Examine each line of the data, and copy the ones containing "POOLq".

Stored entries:
# # # # #

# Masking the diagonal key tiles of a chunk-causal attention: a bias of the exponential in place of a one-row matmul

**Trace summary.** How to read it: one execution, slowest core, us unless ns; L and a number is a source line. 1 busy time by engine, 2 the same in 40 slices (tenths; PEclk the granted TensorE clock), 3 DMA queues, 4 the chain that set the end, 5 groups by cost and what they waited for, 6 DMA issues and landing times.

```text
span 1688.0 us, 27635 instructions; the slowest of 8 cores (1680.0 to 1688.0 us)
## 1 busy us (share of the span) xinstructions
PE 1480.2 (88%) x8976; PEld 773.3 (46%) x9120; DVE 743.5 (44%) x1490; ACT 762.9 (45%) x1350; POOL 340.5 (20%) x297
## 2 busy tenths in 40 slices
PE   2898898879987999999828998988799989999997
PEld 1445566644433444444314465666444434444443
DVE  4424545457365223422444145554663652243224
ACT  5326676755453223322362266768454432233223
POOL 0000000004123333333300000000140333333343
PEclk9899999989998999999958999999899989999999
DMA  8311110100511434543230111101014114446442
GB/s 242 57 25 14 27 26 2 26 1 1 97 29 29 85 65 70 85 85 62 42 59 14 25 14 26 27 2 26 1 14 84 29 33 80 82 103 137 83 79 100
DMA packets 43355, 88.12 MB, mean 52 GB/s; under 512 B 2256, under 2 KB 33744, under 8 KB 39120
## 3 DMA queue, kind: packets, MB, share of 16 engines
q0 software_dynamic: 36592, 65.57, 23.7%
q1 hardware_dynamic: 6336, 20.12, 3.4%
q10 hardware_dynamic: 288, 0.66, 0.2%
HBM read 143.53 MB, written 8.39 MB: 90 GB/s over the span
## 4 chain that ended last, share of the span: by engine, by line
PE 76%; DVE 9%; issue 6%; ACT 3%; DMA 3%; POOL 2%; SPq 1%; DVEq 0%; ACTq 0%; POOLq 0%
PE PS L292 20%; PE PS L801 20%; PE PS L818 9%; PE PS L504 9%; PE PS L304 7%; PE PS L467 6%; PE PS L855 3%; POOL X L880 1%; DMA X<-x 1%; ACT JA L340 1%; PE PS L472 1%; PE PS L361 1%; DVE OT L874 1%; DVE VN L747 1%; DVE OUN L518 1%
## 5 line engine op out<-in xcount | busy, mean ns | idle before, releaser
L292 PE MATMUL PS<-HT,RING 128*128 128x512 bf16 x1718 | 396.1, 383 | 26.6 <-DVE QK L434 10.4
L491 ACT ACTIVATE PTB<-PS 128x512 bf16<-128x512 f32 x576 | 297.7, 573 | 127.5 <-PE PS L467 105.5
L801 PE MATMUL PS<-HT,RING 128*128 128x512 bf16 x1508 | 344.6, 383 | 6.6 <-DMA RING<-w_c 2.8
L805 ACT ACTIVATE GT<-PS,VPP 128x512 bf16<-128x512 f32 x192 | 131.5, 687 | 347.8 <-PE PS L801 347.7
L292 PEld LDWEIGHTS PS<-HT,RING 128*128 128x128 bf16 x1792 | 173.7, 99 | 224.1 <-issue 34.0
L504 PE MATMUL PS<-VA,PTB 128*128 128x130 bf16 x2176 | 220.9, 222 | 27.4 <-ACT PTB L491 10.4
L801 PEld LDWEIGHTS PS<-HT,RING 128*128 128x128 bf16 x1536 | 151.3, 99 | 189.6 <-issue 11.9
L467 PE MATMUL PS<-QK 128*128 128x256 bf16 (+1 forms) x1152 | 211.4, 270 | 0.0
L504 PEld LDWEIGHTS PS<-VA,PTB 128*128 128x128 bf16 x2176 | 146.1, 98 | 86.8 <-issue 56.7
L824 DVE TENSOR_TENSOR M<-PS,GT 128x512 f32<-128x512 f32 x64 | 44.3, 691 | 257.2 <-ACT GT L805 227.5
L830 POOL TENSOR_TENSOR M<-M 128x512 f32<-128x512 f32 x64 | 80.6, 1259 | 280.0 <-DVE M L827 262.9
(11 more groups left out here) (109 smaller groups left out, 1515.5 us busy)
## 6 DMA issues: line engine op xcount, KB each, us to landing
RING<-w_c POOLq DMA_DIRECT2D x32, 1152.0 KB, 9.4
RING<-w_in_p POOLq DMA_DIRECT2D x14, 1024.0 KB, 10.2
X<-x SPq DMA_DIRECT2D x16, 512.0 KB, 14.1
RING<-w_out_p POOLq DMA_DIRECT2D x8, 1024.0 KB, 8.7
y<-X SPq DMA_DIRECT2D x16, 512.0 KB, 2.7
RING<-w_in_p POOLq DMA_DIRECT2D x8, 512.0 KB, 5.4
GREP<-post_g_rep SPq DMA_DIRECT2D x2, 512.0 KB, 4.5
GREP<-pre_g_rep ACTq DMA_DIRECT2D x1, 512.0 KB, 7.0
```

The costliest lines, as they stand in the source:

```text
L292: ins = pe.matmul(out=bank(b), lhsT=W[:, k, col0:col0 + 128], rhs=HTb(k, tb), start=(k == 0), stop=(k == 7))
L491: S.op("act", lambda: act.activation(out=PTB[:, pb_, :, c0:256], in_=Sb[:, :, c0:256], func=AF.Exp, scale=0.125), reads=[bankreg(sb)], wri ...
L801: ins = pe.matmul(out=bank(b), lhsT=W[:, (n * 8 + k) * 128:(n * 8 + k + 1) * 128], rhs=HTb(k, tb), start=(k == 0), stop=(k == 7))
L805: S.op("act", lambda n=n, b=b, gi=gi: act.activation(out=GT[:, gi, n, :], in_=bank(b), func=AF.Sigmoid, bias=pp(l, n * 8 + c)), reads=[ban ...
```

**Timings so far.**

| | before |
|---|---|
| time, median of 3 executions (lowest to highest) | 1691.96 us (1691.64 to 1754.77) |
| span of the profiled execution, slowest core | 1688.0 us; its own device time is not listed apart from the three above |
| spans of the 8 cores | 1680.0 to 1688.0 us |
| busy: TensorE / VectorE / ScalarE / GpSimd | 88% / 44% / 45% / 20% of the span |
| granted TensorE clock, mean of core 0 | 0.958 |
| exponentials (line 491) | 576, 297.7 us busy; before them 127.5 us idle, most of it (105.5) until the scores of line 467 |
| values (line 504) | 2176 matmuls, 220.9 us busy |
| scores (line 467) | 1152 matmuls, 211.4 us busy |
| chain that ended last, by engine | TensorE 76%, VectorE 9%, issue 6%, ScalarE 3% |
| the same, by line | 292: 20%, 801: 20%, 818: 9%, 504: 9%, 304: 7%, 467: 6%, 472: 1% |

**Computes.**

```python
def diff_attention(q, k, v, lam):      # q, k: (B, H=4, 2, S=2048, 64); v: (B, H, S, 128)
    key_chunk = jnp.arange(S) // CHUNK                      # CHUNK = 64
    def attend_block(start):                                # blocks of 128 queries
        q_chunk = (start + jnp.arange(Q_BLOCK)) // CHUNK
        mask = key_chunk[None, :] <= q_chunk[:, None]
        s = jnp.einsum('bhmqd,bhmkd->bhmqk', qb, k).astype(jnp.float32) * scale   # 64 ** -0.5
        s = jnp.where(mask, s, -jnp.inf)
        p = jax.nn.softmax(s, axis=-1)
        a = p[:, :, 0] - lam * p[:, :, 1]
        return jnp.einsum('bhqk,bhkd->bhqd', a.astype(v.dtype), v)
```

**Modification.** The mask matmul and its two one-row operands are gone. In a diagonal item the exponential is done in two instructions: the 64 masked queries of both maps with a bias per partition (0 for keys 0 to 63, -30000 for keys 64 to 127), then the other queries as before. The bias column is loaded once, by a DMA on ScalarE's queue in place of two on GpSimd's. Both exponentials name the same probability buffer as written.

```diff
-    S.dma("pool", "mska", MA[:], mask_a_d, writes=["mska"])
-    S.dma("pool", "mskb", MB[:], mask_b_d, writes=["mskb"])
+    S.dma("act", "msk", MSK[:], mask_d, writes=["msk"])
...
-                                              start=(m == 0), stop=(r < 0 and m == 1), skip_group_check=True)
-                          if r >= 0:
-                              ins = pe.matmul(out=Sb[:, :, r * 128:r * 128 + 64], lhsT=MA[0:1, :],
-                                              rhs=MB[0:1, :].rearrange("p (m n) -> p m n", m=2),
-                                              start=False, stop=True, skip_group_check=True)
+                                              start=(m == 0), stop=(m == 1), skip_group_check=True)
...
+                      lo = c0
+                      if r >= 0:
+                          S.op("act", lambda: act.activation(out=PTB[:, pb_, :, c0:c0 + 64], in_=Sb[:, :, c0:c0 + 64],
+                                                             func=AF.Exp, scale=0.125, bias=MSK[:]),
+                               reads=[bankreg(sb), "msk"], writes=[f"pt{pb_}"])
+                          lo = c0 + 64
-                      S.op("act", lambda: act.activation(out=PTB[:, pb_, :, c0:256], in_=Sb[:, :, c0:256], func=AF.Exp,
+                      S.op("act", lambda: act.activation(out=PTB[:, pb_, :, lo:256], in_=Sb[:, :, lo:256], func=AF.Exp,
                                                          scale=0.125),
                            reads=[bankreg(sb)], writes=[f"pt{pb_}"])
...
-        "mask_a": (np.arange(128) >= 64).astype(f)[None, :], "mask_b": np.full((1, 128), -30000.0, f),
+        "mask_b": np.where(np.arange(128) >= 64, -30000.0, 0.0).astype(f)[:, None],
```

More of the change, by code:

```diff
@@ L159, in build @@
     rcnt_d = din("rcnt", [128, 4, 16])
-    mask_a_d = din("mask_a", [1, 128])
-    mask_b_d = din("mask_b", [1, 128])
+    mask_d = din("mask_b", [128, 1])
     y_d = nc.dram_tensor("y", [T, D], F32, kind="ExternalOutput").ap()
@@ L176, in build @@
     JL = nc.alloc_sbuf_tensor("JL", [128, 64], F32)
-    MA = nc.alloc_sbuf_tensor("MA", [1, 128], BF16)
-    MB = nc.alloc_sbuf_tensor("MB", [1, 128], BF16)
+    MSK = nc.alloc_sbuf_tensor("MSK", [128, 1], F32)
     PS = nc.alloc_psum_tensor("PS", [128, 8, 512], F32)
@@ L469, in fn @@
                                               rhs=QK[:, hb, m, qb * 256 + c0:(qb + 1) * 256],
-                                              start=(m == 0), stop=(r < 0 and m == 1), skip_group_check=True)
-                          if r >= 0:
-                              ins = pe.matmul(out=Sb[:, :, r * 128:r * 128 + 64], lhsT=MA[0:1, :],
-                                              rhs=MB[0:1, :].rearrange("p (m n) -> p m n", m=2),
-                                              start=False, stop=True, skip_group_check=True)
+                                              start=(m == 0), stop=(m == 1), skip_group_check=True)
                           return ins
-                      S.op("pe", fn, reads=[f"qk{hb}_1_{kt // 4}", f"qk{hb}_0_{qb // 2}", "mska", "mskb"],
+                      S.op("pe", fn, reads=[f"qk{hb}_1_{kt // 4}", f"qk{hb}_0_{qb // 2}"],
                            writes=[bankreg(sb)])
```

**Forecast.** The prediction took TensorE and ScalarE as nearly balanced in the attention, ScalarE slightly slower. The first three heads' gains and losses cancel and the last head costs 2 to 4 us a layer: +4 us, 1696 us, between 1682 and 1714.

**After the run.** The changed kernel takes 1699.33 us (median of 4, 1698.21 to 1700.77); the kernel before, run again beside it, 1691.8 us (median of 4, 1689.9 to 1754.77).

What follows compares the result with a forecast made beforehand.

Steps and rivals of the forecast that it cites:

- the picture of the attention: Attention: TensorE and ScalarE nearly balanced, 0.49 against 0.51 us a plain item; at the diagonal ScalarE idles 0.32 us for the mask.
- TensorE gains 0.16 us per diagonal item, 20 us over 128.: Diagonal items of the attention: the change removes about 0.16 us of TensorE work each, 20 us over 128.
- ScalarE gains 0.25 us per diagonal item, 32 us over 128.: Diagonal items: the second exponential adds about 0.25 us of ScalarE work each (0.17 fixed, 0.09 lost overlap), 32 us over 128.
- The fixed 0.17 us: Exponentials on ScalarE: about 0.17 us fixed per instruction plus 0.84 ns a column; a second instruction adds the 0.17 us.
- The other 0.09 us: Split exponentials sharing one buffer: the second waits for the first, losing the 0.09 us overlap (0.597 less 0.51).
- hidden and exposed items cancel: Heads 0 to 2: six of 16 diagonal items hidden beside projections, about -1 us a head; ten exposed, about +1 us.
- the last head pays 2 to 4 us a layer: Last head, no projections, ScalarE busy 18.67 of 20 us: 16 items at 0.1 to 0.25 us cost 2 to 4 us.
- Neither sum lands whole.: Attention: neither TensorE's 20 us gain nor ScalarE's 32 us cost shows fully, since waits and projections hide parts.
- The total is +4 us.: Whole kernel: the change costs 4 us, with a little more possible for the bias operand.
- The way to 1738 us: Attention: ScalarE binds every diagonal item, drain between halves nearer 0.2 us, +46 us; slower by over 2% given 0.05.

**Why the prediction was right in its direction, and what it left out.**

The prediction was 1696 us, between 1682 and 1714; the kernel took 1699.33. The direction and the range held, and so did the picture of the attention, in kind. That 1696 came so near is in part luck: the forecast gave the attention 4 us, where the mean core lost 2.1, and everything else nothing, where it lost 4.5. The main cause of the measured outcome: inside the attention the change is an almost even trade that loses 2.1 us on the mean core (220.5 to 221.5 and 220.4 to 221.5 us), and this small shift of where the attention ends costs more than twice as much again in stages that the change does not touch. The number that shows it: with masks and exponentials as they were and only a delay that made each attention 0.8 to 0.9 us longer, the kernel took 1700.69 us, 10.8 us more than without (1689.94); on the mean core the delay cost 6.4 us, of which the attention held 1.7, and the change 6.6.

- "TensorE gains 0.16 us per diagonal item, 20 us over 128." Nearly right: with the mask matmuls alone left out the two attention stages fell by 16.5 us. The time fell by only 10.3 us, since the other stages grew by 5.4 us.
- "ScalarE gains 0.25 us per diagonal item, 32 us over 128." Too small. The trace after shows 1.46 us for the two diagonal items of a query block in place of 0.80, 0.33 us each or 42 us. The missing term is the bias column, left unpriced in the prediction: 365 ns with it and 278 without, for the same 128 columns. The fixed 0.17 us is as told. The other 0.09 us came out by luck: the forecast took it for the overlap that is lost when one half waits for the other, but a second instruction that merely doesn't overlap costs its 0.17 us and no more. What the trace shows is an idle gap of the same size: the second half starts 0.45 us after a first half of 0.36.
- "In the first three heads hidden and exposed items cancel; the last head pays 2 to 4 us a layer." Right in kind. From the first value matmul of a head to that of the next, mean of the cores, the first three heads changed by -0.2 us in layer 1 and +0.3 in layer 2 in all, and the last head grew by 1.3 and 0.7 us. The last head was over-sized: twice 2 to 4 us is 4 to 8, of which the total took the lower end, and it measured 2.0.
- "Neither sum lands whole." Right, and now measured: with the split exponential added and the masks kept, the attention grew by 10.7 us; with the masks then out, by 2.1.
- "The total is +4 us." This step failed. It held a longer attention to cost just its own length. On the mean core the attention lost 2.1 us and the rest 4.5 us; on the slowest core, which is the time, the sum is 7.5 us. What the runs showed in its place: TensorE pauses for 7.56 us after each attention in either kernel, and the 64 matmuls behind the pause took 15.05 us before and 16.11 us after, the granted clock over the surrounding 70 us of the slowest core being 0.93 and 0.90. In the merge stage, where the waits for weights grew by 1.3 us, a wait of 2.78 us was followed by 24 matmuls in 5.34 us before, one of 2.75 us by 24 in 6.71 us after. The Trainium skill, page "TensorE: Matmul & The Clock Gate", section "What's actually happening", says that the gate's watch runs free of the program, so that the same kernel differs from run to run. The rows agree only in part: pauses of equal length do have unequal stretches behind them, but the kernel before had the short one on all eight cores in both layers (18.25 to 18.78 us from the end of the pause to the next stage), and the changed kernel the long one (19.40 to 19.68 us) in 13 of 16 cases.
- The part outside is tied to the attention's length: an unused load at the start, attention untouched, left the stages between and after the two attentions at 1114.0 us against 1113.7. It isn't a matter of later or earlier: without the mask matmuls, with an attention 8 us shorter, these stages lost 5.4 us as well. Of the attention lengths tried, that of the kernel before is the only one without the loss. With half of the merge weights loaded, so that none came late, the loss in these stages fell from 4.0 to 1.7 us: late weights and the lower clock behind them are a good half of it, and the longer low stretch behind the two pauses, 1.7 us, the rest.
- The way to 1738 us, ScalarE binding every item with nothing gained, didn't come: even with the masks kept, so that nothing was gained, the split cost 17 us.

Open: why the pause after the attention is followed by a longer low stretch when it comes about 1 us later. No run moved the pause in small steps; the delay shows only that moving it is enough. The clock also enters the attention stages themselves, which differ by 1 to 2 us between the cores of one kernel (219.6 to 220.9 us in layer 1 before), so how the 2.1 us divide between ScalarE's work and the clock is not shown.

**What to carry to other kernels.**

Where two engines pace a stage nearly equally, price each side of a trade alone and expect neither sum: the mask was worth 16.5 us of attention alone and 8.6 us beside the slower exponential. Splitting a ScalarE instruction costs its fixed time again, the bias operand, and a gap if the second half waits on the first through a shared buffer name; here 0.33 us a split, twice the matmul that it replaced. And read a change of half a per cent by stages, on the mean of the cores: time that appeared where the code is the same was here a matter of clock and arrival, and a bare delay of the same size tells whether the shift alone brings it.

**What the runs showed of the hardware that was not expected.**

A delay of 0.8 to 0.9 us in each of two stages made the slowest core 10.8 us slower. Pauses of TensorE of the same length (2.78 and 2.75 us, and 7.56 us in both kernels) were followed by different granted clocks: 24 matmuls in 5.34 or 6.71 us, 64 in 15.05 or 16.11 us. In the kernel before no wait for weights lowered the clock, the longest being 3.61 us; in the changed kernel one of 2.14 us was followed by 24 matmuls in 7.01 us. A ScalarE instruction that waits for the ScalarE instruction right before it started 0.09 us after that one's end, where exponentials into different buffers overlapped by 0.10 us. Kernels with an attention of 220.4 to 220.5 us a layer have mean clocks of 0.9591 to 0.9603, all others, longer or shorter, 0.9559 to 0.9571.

# # # # #

• RESPONSE TO THE TASK
PE 76%; DVE 9%; issue 6%; ACT 3%; DMA 3%; POOL 2%; SPq 1%; DVEq 0%; ACTq 0%; POOLq 0%
RING<-w_c POOLq DMA_DIRECT2D x32, 1152.0 KB, 9.4
RING<-w_in_p POOLq DMA_DIRECT2D x14, 1024.0 KB, 10.2
RING<-w_out_p POOLq DMA_DIRECT2D x8, 1024.0 KB, 8.7
RING<-w_in_p POOLq DMA_DIRECT2D x8, 512.0 KB, 5.4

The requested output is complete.